(Exercise)
Look through the listing below and write out exactly the lines from the line with "- Loop: t=7, s<4" to the line with "3. Does the", both included, and no others.

Source material START

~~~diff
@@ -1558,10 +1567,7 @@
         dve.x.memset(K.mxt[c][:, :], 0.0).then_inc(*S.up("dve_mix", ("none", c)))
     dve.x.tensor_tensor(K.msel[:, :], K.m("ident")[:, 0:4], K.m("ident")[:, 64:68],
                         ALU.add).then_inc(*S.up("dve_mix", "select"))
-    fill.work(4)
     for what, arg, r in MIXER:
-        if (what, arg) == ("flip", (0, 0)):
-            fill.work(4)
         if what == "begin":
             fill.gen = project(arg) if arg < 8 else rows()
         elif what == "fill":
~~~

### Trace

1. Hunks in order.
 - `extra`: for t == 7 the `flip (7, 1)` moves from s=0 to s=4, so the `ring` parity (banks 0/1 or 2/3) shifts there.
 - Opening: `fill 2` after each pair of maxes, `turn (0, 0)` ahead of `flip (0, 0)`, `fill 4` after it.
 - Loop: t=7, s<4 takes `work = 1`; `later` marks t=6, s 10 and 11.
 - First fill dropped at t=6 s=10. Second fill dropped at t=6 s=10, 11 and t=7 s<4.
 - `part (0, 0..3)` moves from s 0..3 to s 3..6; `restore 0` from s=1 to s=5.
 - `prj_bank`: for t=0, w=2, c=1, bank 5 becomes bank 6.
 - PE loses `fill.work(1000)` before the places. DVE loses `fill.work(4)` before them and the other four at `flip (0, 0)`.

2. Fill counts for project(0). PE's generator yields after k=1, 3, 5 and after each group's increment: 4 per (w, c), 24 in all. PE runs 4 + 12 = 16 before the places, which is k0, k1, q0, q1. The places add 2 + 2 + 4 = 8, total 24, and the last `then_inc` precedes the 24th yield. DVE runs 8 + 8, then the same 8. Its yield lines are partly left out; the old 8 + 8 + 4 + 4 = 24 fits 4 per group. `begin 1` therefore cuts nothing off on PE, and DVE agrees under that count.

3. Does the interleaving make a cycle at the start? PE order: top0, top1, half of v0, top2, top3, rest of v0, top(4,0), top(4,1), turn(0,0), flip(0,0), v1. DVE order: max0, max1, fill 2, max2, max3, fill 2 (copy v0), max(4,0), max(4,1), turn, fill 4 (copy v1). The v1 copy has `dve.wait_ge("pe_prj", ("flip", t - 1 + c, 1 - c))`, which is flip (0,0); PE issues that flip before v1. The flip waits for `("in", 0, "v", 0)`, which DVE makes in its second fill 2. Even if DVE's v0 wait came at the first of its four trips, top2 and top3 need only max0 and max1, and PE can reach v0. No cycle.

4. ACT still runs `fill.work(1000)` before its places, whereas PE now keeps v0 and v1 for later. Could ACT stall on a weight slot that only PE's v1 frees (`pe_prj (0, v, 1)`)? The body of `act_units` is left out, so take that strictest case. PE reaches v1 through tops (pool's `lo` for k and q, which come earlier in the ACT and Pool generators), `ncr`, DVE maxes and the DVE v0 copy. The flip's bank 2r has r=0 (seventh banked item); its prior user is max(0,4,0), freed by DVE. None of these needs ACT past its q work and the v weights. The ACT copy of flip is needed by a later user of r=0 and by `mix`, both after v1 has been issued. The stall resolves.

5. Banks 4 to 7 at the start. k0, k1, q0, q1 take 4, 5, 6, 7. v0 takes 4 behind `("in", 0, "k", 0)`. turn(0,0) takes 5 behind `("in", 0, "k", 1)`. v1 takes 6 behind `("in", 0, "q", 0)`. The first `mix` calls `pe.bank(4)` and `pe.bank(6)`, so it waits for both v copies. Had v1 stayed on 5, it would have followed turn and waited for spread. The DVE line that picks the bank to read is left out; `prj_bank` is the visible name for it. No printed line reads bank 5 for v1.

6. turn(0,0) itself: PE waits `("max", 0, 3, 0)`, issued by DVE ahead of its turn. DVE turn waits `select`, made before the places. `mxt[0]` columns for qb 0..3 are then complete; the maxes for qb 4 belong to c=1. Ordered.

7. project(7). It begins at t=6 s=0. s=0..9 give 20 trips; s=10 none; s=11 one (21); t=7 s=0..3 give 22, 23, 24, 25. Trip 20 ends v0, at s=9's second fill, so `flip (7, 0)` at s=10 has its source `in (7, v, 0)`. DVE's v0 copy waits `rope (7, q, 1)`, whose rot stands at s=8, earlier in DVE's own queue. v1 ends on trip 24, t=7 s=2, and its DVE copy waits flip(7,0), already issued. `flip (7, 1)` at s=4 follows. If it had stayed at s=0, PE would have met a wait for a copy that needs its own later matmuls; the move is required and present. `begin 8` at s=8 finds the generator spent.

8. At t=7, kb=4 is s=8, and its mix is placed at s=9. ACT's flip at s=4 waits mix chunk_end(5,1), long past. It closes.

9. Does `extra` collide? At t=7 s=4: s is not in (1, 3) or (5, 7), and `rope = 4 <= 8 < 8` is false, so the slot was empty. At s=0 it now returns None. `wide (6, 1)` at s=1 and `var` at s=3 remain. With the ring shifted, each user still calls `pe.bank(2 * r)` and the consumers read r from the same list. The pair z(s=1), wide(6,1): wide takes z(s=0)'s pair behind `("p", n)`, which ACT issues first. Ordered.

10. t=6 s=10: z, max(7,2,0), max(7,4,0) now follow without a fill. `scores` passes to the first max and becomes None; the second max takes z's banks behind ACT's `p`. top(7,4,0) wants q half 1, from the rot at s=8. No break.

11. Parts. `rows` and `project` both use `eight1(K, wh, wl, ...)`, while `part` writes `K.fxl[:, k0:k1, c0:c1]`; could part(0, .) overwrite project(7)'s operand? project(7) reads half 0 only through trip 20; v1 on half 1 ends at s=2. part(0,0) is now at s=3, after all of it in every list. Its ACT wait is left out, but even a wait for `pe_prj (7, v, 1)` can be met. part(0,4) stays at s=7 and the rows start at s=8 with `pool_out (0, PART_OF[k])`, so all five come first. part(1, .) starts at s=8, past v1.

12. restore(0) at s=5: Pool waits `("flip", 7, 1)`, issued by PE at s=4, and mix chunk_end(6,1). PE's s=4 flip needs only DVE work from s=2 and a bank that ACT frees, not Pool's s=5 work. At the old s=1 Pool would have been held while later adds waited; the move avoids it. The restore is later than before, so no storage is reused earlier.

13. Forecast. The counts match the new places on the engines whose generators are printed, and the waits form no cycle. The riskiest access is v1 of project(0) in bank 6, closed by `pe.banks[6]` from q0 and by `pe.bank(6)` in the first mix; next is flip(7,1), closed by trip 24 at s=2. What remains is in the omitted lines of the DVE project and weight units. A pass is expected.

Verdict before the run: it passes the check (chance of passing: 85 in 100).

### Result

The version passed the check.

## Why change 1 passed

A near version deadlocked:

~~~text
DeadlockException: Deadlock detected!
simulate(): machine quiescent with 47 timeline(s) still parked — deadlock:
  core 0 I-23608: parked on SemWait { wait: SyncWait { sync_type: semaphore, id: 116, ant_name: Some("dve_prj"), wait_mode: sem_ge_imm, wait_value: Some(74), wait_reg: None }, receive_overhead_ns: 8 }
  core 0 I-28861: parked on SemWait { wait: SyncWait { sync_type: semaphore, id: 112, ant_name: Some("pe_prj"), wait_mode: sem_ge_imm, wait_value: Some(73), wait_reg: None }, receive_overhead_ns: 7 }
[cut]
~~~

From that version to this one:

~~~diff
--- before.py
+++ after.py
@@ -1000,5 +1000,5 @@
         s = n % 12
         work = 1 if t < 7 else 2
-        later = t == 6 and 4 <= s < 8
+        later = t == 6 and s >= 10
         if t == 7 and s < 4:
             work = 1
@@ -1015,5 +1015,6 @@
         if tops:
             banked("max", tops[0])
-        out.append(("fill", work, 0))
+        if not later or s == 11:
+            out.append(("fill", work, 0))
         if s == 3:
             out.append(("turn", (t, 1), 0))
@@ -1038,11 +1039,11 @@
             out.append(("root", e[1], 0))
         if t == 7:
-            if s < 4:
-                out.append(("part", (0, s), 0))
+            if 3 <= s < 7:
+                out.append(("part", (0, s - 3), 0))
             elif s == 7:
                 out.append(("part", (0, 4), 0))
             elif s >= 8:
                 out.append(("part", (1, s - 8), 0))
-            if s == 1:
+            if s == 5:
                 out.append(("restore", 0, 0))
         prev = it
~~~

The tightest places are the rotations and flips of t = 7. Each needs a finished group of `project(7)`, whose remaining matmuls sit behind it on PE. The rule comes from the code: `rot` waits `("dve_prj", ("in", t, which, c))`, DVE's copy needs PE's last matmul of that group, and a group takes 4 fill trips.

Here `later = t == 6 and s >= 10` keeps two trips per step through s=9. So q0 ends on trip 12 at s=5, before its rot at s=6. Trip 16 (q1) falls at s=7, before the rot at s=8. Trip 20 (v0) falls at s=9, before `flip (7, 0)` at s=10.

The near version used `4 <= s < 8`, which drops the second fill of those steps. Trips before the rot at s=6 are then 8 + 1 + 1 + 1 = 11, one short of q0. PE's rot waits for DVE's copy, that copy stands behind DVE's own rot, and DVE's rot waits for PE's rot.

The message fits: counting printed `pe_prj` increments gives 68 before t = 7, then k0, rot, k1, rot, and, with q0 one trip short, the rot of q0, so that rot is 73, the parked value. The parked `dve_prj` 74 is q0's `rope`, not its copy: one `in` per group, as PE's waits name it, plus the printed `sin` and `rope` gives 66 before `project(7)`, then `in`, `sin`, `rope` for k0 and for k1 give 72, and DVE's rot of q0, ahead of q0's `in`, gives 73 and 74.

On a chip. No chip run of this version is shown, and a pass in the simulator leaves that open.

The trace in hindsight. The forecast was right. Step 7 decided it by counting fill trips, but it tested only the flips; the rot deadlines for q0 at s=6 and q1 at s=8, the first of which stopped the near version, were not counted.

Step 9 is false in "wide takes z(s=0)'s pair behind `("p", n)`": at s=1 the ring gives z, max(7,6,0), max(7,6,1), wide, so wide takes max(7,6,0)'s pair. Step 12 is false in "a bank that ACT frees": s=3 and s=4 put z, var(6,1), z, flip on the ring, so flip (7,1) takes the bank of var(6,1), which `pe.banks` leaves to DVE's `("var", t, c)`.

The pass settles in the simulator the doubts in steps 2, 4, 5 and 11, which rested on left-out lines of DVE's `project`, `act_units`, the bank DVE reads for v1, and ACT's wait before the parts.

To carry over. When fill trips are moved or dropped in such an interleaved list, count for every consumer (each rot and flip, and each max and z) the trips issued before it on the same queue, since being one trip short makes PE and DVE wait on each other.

Source material END

(Written reply)
 - Loop: t=7, s<4 takes `work = 1`; `later` marks t=6, s 10 and 11.
 - First fill dropped at t=6 s=10. Second fill dropped at t=6 s=10, 11 and t=7 s<4.
 - `part (0, 0..3)` moves from s 0..3 to s 3..6; `restore 0` from s=1 to s=5.
 - `prj_bank`: for t=0, w=2, c=1, bank 5 becomes bank 6.
 - PE loses `fill.work(1000)` before the places. DVE loses `fill.work(4)` before them and the other four at `flip (0, 0)`.

2. Fill counts for project(0). PE's generator yields after k=1, 3, 5 and after each group's increment: 4 per (w, c), 24 in all. PE runs 4 + 12 = 16 before the places, which is k0, k1, q0, q1. The places add 2 + 2 + 4 = 8, total 24, and the last `then_inc` precedes the 24th yield. DVE runs 8 + 8, then the same 8. Its yield lines are partly left out; the old 8 + 8 + 4 + 4 = 24 fits 4 per group. `begin 1` therefore cuts nothing off on PE, and DVE agrees under that count.

3. Does the interleaving make a cycle at the start? PE order: top0, top1, half of v0, top2, top3, rest of v0, top(4,0), top(4,1), turn(0,0), flip(0,0), v1. DVE order: max0, max1, fill 2, max2, max3, fill 2 (copy v0), max(4,0), max(4,1), turn, fill 4 (copy v1). The v1 copy has `dve.wait_ge("pe_prj", ("flip", t - 1 + c, 1 - c))`, which is flip (0,0); PE issues that flip before v1. The flip waits for `("in", 0, "v", 0)`, which DVE makes in its second fill 2. Even if DVE's v0 wait came at the first of its four trips, top2 and top3 need only max0 and max1, and PE can reach v0. No cycle.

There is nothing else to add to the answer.